From the data underneath, reproduce exactly the stretch that begins at the line with "times dc, unchanged." and ends after the line with "PsumBankConflict: PSUM bank".

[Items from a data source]
++++++++++

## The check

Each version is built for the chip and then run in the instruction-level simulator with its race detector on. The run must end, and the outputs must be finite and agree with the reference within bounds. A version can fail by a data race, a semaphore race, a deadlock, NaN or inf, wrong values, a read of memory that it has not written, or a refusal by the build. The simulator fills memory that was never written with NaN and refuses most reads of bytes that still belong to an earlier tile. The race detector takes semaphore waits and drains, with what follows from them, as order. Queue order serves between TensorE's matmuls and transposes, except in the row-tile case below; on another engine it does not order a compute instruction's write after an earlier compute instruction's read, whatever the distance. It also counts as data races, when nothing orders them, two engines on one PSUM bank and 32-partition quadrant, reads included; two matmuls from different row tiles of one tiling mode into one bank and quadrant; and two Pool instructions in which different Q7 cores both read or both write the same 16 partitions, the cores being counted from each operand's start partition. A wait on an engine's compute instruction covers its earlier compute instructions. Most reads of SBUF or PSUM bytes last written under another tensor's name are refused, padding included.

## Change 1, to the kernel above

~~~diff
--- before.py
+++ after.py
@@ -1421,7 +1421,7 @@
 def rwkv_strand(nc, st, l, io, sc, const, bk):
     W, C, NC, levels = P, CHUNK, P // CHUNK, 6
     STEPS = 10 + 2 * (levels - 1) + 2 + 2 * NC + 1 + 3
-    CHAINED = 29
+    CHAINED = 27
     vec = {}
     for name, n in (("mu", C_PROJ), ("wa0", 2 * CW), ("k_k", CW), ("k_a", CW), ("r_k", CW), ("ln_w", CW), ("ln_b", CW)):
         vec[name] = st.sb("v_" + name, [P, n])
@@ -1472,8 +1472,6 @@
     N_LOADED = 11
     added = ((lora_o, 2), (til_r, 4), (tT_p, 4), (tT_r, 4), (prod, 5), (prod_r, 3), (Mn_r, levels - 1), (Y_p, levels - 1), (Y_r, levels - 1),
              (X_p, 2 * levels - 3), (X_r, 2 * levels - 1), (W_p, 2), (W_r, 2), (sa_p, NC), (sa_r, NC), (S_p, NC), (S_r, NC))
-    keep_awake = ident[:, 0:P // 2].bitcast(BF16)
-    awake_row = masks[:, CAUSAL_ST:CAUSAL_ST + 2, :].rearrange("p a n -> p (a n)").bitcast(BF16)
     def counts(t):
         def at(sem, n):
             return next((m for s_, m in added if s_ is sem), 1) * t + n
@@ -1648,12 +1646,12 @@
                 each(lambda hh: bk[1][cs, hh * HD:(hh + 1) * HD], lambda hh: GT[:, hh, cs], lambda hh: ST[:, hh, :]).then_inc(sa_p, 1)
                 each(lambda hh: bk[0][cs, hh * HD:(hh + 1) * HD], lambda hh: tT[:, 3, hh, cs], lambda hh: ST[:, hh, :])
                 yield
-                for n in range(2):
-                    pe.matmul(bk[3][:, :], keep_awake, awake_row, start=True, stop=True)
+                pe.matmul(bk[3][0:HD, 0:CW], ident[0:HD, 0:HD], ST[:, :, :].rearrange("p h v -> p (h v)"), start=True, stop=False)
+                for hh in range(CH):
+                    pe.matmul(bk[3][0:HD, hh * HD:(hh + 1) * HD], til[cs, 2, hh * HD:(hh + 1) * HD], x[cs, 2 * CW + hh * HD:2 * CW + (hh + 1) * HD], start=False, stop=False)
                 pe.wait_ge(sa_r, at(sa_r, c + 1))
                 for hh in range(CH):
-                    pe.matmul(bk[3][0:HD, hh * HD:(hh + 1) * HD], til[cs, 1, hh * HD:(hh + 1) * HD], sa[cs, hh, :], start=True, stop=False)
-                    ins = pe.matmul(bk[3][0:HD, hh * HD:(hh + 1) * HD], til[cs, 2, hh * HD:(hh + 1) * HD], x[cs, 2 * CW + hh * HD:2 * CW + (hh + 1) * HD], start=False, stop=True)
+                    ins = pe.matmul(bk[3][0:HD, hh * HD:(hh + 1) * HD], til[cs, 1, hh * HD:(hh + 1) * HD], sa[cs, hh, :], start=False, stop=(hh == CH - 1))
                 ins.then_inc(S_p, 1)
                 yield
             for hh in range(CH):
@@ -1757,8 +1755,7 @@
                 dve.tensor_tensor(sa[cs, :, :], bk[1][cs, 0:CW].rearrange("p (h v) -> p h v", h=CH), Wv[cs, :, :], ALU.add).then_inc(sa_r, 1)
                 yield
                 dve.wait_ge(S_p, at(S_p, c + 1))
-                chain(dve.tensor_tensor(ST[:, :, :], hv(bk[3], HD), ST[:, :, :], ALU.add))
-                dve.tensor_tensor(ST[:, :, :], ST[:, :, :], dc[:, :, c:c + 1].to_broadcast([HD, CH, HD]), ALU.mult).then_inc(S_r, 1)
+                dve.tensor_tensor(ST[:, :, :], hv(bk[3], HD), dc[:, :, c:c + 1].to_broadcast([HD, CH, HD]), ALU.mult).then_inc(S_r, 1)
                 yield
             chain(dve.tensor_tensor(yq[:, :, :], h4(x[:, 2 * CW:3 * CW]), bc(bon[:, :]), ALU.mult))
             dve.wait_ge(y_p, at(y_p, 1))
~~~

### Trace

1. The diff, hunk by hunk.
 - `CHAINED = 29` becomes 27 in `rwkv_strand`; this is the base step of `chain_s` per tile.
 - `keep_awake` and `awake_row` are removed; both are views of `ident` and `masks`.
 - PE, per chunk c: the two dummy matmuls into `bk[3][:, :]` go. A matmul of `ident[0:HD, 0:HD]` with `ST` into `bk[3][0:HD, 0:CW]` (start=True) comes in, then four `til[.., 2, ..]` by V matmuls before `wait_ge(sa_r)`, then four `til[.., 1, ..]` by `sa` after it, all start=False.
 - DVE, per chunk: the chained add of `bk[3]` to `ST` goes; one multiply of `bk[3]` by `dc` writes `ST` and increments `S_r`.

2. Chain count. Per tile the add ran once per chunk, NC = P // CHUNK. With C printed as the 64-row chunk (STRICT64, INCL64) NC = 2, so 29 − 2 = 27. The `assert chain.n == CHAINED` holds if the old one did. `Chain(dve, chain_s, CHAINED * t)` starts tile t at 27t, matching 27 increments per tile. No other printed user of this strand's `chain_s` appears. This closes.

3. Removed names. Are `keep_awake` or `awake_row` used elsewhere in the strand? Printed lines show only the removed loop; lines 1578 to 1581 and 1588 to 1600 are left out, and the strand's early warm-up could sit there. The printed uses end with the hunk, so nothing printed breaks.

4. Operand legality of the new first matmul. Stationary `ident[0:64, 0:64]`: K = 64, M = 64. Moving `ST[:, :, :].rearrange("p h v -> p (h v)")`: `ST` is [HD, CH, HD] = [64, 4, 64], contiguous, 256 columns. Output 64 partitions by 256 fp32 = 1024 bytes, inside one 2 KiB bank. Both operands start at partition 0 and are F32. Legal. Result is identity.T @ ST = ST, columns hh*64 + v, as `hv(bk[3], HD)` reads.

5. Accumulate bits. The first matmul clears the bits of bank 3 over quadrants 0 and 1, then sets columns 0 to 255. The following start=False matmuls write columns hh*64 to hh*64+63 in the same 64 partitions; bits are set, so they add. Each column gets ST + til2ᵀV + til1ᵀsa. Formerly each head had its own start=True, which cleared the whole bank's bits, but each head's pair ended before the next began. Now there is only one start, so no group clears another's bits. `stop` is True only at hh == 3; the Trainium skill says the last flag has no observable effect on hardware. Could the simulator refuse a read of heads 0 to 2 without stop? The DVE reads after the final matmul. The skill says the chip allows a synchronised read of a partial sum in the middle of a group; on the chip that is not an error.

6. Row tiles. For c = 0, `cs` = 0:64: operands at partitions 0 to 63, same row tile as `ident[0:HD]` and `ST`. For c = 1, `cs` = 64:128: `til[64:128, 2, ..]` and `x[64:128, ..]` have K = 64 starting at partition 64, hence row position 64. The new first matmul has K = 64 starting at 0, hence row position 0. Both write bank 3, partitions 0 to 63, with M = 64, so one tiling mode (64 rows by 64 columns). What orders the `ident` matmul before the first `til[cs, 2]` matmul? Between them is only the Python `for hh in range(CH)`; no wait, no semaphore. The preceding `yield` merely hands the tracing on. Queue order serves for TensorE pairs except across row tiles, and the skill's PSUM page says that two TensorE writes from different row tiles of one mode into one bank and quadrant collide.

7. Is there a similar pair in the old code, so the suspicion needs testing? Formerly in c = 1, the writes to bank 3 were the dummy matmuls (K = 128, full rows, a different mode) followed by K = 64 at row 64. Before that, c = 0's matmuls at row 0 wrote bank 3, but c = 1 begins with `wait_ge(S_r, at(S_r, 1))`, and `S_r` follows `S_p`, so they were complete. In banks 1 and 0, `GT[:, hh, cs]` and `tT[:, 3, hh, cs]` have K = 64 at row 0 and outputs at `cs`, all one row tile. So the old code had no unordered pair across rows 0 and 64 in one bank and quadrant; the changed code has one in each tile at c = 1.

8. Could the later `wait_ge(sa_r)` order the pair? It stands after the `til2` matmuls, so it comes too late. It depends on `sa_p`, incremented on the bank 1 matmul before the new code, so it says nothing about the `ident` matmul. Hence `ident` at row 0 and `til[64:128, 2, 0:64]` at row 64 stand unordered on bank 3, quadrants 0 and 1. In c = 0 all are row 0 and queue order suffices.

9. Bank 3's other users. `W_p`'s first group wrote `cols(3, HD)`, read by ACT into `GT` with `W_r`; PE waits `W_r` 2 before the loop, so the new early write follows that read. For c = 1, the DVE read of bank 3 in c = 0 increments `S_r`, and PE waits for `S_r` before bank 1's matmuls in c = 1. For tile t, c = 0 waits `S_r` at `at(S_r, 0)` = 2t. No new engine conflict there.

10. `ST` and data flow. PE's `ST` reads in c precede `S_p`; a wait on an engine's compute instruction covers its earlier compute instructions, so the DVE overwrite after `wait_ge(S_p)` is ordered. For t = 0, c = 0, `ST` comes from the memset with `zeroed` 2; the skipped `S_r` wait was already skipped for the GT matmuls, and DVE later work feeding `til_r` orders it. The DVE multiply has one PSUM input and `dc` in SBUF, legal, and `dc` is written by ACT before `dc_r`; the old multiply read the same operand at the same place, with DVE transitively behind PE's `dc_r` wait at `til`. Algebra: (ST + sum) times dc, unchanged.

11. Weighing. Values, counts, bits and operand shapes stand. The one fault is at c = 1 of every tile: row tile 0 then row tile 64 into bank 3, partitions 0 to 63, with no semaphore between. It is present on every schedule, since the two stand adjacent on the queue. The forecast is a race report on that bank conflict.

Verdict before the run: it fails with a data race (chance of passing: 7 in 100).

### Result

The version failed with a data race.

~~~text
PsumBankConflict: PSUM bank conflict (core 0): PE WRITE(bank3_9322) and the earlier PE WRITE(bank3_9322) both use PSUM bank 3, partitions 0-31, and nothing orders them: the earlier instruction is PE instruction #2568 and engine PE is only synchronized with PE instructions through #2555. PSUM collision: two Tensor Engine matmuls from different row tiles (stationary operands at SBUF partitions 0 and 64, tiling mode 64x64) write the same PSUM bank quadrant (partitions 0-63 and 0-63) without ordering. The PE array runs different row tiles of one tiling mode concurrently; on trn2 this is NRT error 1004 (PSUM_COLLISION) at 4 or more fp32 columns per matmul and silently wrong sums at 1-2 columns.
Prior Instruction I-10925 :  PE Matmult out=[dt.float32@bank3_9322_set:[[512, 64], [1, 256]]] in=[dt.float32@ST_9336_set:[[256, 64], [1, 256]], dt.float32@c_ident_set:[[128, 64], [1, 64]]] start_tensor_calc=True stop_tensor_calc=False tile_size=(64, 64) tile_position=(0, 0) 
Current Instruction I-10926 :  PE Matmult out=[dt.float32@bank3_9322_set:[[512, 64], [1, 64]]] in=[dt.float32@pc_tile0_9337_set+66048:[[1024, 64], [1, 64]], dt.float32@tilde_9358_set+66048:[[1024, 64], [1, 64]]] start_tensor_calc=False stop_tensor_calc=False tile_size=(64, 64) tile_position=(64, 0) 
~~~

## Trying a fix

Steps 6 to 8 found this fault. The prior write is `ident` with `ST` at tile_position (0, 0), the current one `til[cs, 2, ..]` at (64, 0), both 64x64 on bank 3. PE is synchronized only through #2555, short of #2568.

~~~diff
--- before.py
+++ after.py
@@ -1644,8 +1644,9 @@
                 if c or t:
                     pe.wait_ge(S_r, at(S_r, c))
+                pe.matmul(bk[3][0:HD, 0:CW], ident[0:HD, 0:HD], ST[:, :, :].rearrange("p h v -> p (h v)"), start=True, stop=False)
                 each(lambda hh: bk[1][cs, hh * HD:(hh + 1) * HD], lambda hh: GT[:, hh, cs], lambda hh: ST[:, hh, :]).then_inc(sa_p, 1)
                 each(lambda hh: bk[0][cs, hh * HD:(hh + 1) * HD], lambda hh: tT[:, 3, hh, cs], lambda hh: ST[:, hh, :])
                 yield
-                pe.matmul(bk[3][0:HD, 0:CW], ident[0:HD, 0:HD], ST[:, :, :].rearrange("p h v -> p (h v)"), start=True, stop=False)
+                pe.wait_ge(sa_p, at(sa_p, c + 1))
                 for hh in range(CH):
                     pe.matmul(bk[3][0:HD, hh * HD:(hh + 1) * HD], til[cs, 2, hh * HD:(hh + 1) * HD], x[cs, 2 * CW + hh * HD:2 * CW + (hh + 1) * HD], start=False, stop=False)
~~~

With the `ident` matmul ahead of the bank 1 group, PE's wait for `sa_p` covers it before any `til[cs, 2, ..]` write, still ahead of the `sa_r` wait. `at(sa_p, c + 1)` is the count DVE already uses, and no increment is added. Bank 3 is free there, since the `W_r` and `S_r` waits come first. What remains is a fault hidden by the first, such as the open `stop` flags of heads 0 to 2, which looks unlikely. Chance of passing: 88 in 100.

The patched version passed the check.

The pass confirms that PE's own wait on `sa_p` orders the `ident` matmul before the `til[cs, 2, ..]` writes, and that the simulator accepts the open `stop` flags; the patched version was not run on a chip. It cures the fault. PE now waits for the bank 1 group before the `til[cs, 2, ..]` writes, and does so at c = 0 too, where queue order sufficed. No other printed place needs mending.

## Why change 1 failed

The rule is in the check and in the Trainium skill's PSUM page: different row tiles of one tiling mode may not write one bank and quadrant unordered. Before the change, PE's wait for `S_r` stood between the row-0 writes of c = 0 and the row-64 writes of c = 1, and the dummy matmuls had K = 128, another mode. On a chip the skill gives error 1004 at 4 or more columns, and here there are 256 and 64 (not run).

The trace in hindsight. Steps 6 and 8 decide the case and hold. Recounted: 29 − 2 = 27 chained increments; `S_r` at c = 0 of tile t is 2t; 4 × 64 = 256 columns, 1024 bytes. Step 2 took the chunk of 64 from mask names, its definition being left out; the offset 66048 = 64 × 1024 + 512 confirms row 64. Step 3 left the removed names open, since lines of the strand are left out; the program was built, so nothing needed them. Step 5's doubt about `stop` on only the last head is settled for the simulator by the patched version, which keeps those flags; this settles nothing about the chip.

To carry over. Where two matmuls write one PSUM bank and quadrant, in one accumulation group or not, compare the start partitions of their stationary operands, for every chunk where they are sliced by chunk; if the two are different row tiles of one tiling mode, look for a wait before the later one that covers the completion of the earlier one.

++++++++++

• [Your solution]
10. `ST` and data flow. PE's `ST` reads in c precede `S_p`; a wait on an engine's compute instruction covers its earlier compute instructions, so the DVE overwrite after `wait_ge(S_p)` is ordered. For t = 0, c = 0, `ST` comes from the memset with `zeroed` 2; the skipped `S_r` wait was already skipped for the GT matmuls, and DVE later work feeding `til_r` orders it. The DVE multiply has one PSUM input and `dc` in SBUF, legal, and `dc` is written by ACT before `dc_r`; the old multiply read the same operand at the same place, with DVE transitively behind PE's `dc_r` wait at `til`. Algebra: (ST + sum) times dc, unchanged.

11. Weighing. Values, counts, bits and operand shapes stand. The one fault is at c = 1 of every tile: row tile 0 then row tile 64 into bank 3, partitions 0 to 63, with no semaphore between. It is present on every schedule, since the two stand adjacent on the queue. The forecast is a race report on that bank conflict.

Verdict before the run: it fails with a data race (chance of passing: 7 in 100).

### Result

The version failed with a data race.

~~~text
PsumBankConflict: PSUM bank conflict (core 0): PE WRITE(bank3_9322) and the earlier PE WRITE(bank3_9322) both use PSUM bank 3, partitions 0-31, and nothing orders them: the earlier instruction is PE instruction #2568 and engine PE is only synchronized with PE instructions through #2555. PSUM collision: two Tensor Engine matmuls from different row tiles (stationary operands at SBUF partitions 0 and 64, tiling mode 64x64) write the same PSUM bank quadrant (partitions 0-63 and 0-63) without ordering. The PE array runs different row tiles of one tiling mode concurrently; on trn2 this is NRT error 1004 (PSUM_COLLISION) at 4 or more fp32 columns per matmul and silently wrong sums at 1-2 columns.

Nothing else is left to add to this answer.